The data:
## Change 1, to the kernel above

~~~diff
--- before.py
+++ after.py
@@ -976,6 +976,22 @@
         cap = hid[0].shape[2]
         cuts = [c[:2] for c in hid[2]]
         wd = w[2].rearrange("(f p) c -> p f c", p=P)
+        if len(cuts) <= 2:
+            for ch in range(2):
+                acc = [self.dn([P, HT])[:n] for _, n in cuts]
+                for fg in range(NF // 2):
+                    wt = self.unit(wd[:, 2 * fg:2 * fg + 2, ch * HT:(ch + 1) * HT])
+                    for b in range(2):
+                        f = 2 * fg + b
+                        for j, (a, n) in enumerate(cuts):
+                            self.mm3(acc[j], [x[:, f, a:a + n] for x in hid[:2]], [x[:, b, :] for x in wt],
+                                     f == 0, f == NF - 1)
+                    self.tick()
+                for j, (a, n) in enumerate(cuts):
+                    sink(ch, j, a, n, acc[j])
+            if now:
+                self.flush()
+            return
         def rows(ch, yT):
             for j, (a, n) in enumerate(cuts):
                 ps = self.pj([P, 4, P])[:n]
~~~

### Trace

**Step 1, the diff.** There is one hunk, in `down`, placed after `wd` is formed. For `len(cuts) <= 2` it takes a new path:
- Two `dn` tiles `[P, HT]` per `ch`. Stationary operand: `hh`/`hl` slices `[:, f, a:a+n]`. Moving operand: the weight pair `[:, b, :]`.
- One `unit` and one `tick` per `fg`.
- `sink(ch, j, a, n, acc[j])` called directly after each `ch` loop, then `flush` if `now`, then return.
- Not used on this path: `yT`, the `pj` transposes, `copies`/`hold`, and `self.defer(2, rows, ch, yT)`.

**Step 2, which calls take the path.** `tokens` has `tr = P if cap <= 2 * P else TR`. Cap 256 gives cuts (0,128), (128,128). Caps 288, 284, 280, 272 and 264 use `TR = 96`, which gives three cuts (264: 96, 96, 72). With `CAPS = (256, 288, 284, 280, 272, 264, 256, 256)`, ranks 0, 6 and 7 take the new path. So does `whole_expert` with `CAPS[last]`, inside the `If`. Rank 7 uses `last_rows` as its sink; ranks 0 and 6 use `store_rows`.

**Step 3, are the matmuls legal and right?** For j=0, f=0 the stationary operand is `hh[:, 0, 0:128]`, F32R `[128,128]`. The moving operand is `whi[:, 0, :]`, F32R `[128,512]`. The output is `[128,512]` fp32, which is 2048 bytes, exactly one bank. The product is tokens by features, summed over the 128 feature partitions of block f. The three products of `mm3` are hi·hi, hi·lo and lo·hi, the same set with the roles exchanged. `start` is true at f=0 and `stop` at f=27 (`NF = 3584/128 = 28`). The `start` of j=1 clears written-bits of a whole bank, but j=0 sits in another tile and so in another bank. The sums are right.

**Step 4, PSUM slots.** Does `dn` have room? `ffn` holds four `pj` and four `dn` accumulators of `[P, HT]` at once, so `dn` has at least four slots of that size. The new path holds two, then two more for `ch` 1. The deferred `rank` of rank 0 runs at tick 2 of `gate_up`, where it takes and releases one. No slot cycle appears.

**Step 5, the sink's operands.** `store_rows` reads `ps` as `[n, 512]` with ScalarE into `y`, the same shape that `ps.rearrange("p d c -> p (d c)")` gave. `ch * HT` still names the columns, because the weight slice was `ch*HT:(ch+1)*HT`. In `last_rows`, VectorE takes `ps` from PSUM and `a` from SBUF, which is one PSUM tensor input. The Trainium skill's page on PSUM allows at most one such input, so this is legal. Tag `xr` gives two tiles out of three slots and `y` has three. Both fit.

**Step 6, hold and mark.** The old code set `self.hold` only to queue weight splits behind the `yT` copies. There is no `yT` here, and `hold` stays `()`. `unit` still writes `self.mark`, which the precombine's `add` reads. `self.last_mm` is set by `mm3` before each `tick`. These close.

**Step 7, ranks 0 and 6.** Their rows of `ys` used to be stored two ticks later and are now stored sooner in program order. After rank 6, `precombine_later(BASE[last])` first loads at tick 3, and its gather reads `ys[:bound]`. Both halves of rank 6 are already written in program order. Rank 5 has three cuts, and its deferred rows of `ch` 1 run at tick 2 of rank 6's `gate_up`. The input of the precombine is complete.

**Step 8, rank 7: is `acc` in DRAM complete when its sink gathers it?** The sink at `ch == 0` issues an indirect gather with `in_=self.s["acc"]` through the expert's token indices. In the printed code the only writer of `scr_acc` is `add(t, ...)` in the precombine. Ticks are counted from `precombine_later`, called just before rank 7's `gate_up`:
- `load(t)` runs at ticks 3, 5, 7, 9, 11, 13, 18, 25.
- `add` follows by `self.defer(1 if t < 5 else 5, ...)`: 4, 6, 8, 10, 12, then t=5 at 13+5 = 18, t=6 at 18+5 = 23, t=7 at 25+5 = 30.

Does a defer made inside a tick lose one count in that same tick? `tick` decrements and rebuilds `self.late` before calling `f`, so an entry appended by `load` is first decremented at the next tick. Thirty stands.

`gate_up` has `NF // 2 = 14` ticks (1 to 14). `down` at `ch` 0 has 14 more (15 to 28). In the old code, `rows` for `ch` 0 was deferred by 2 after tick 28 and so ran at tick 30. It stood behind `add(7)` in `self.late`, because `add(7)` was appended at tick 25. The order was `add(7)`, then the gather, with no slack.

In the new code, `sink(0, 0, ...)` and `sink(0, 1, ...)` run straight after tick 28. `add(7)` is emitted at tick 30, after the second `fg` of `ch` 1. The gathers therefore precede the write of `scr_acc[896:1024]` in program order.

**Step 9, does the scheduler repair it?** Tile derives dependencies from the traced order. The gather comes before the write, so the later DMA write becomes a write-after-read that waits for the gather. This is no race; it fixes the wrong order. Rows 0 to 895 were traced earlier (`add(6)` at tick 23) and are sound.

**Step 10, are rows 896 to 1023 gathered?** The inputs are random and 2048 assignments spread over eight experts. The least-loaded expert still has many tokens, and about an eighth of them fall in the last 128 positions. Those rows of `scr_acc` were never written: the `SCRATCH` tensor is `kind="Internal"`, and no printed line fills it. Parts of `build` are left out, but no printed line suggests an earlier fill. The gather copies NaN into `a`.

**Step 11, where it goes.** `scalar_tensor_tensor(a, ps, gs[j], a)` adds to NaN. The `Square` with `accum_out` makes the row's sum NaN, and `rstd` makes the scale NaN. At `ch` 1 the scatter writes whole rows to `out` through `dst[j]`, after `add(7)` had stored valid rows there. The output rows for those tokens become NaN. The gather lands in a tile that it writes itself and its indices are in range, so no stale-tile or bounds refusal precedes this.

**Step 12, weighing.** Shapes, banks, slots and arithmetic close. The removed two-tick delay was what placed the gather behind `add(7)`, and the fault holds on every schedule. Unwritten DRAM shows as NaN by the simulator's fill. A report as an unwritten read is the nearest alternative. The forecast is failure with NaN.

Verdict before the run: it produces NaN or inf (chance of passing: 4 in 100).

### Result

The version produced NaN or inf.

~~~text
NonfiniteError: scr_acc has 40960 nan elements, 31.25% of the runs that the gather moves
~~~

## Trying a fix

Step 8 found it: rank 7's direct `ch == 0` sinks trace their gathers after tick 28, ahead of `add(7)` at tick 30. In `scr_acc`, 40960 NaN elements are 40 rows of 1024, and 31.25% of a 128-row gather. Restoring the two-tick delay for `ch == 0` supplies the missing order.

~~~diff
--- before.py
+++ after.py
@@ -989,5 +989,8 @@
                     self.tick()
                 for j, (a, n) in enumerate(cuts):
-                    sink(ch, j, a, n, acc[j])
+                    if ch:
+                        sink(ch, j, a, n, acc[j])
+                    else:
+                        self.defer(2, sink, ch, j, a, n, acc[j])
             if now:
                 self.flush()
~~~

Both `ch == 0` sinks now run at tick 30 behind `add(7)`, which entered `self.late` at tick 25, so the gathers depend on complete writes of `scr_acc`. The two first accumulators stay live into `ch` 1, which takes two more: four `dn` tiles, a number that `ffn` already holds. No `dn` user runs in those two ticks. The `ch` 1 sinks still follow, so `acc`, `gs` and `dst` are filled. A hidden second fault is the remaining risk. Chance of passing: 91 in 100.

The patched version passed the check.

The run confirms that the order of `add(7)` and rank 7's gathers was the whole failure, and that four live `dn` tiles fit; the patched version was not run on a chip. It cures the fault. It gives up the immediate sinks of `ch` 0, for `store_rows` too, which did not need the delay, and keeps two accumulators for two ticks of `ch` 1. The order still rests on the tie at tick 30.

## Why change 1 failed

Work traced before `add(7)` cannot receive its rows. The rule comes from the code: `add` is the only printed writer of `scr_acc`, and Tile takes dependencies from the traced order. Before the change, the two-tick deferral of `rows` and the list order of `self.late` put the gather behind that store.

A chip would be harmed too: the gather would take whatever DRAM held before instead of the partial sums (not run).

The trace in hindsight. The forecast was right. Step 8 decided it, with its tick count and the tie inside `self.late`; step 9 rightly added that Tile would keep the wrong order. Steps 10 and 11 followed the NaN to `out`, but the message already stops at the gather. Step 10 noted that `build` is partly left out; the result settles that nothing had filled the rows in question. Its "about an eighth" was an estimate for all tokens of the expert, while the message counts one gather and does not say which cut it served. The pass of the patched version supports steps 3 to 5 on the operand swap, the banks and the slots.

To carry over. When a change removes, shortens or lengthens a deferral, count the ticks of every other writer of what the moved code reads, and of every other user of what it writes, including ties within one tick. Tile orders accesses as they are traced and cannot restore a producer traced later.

Work to be completed:
Looking only at the data above, say how many of its lines contain the string "enumerate", and nothing more.

Solution to this exercise:
4